Collect the lines of the entries where "BATCH" shows up.

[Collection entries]
::::
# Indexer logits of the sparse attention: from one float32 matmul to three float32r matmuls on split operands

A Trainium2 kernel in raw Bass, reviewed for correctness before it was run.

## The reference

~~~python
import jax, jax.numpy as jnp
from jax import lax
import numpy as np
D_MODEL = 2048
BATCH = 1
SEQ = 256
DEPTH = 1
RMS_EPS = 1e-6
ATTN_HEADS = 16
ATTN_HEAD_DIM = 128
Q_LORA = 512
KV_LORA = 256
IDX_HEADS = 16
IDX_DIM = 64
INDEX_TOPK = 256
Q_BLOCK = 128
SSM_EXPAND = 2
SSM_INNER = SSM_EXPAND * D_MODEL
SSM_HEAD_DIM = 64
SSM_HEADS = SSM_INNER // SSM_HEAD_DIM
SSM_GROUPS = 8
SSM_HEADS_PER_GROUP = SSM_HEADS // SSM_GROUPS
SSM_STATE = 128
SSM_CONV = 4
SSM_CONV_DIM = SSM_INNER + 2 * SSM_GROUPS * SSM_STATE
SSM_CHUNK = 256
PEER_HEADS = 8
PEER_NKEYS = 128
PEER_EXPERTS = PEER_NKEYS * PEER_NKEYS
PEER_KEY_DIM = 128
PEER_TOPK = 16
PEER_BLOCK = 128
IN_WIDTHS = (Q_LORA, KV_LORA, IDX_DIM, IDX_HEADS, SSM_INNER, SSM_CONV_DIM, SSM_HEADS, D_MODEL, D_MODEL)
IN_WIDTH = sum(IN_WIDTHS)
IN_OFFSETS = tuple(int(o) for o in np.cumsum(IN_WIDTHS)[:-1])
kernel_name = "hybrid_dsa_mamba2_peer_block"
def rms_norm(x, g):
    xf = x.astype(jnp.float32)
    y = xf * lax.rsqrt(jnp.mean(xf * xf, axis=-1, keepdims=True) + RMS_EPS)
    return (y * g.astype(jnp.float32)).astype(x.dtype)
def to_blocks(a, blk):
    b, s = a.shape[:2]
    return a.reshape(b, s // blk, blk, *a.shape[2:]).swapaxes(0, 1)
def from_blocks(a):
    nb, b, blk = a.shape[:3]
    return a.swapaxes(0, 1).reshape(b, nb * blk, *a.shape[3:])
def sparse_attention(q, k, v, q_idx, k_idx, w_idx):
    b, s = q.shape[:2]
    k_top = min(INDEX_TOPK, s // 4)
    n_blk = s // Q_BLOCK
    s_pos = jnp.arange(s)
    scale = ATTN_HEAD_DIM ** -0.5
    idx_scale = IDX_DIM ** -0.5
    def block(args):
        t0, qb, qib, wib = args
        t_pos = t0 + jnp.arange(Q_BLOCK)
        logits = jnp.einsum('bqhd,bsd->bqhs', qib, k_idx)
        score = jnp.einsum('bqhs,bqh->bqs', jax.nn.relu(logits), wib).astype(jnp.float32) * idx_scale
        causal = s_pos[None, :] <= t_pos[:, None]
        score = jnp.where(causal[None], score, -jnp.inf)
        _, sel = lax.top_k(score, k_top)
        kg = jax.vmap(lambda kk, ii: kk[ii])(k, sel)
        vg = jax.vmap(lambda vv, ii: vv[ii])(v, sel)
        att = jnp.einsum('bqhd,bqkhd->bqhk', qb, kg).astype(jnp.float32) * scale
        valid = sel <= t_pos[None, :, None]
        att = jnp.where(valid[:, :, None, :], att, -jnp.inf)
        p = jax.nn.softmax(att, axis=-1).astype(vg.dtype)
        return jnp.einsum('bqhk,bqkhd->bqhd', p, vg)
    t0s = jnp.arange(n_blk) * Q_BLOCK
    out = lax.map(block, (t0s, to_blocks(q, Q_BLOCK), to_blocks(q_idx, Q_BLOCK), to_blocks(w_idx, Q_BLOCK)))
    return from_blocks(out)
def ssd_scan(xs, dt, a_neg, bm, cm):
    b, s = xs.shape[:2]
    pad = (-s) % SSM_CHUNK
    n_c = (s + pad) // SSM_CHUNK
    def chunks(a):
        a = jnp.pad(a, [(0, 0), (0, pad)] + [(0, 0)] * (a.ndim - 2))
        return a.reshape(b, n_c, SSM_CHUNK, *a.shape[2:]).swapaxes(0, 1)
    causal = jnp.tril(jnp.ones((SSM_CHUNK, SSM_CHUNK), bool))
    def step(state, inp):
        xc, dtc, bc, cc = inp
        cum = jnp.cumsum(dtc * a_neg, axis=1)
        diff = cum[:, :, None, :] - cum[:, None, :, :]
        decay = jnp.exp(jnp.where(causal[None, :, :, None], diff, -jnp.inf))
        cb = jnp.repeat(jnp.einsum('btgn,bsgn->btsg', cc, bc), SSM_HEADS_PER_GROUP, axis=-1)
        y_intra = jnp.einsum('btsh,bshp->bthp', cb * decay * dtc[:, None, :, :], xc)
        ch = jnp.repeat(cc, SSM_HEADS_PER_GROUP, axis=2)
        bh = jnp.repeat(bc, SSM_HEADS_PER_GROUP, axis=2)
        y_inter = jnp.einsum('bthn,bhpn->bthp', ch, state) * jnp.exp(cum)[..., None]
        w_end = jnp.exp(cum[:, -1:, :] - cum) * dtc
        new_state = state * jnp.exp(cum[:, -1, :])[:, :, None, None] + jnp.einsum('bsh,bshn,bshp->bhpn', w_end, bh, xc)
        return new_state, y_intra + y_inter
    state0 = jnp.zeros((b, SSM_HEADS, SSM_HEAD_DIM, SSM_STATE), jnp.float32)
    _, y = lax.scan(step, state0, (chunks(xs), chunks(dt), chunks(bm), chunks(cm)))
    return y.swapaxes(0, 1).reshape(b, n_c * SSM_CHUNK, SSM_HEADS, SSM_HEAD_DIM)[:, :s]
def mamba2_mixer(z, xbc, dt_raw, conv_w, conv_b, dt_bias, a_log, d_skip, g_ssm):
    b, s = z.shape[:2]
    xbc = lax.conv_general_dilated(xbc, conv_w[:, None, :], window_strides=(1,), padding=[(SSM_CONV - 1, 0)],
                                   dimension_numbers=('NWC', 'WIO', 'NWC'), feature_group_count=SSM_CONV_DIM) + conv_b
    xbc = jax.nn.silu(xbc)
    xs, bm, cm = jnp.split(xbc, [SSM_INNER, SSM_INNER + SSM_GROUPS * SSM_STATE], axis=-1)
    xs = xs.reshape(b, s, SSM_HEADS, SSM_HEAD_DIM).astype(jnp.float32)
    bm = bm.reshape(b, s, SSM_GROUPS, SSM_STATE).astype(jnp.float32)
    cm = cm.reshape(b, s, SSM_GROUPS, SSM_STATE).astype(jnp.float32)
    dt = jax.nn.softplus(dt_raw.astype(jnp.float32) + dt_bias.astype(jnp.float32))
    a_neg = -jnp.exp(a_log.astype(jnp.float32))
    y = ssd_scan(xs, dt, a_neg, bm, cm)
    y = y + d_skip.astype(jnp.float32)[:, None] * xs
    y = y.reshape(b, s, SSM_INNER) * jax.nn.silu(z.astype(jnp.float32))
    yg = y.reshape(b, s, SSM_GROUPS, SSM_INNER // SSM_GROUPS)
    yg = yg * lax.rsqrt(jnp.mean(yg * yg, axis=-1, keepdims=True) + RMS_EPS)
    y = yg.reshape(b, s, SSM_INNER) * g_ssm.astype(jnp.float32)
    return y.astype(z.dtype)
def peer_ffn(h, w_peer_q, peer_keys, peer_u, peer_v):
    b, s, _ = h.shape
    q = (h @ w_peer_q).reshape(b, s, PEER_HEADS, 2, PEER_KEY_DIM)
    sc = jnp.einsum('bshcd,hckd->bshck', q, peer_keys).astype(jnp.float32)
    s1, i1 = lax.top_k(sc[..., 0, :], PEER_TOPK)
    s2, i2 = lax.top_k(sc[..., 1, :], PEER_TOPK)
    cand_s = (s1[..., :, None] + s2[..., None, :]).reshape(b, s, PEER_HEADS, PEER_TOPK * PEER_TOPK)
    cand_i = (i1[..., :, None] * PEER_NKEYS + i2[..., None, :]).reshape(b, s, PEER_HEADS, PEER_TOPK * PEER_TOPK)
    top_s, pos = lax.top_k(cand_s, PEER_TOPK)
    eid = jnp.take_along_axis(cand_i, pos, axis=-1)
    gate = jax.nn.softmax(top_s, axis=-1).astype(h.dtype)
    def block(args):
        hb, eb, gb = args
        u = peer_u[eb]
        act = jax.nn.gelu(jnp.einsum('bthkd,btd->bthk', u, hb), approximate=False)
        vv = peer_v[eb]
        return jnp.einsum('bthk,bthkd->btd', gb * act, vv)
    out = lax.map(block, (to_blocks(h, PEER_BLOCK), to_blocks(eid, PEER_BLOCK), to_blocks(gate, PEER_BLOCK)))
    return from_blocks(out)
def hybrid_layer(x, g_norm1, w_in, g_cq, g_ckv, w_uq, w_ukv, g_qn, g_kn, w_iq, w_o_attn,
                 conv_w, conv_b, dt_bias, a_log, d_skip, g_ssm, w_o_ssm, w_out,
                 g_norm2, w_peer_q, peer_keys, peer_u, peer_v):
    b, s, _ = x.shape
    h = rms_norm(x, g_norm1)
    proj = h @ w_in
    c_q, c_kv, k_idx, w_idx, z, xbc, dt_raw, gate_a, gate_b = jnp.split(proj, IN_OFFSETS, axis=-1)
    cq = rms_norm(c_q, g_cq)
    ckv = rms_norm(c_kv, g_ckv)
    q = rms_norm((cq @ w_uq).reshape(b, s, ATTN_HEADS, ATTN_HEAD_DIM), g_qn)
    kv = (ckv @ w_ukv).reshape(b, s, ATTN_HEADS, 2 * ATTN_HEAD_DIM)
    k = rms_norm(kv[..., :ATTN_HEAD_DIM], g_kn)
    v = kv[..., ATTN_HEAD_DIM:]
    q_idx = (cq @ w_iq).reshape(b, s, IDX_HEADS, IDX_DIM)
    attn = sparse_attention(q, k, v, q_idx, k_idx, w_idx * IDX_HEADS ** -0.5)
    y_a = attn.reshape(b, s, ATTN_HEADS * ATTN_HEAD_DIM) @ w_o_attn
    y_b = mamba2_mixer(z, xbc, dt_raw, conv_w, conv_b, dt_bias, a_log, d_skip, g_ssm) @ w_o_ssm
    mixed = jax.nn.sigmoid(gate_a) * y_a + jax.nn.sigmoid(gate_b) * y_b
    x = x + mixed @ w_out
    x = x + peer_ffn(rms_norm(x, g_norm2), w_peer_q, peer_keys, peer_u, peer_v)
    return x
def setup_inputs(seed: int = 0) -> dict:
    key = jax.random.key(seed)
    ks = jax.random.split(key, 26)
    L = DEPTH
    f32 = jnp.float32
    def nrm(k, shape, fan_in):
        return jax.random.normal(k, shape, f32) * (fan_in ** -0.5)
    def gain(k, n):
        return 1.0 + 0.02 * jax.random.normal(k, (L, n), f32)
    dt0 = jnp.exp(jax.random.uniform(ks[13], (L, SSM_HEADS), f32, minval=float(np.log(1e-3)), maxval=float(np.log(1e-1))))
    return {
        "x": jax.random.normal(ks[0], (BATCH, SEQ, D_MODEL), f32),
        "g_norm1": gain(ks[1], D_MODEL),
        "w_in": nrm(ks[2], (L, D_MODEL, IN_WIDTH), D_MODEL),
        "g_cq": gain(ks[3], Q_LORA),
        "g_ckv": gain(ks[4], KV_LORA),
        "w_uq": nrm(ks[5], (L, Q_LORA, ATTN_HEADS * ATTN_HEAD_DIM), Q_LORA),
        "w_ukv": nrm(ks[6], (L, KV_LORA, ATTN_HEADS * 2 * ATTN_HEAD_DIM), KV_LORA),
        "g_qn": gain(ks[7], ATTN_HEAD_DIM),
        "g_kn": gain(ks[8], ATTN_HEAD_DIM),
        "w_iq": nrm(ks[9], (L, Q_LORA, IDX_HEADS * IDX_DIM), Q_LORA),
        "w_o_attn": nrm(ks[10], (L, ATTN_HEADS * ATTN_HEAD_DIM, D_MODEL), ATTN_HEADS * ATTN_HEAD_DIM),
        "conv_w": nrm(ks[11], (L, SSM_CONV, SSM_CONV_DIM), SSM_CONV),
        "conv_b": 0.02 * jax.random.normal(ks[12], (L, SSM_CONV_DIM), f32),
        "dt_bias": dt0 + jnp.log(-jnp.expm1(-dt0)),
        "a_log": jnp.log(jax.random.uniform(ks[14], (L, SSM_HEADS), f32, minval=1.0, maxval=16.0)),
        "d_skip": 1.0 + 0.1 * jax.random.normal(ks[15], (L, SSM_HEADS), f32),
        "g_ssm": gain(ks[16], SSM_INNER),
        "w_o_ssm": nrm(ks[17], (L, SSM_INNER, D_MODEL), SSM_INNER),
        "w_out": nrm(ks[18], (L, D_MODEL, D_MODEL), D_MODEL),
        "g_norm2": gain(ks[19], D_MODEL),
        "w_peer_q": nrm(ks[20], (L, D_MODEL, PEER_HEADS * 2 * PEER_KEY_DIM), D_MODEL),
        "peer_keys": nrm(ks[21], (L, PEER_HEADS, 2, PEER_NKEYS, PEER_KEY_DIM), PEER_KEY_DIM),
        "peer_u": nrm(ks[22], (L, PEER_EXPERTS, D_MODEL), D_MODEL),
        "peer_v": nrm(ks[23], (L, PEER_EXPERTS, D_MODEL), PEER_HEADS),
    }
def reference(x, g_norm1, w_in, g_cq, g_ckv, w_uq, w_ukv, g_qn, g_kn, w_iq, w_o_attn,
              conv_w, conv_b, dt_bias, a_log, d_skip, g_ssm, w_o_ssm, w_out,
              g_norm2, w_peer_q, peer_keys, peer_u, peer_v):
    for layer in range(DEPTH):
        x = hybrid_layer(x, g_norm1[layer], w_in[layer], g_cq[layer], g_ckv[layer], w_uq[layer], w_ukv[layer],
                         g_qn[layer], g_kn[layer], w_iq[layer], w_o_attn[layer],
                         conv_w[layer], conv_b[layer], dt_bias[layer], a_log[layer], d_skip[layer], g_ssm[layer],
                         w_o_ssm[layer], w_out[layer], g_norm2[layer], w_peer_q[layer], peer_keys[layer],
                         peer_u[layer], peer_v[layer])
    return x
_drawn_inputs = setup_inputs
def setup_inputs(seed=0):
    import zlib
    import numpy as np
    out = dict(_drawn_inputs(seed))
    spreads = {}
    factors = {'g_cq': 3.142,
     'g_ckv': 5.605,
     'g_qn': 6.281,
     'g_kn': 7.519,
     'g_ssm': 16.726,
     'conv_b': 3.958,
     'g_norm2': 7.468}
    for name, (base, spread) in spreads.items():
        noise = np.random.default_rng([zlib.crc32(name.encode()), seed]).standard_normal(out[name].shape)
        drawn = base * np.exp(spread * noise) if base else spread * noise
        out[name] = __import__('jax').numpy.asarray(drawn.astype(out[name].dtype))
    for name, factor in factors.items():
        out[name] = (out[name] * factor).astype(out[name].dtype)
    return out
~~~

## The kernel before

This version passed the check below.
::::
TASK RESULT ▸
BATCH = 1
        "x": jax.random.normal(ks[0], (BATCH, SEQ, D_MODEL), f32),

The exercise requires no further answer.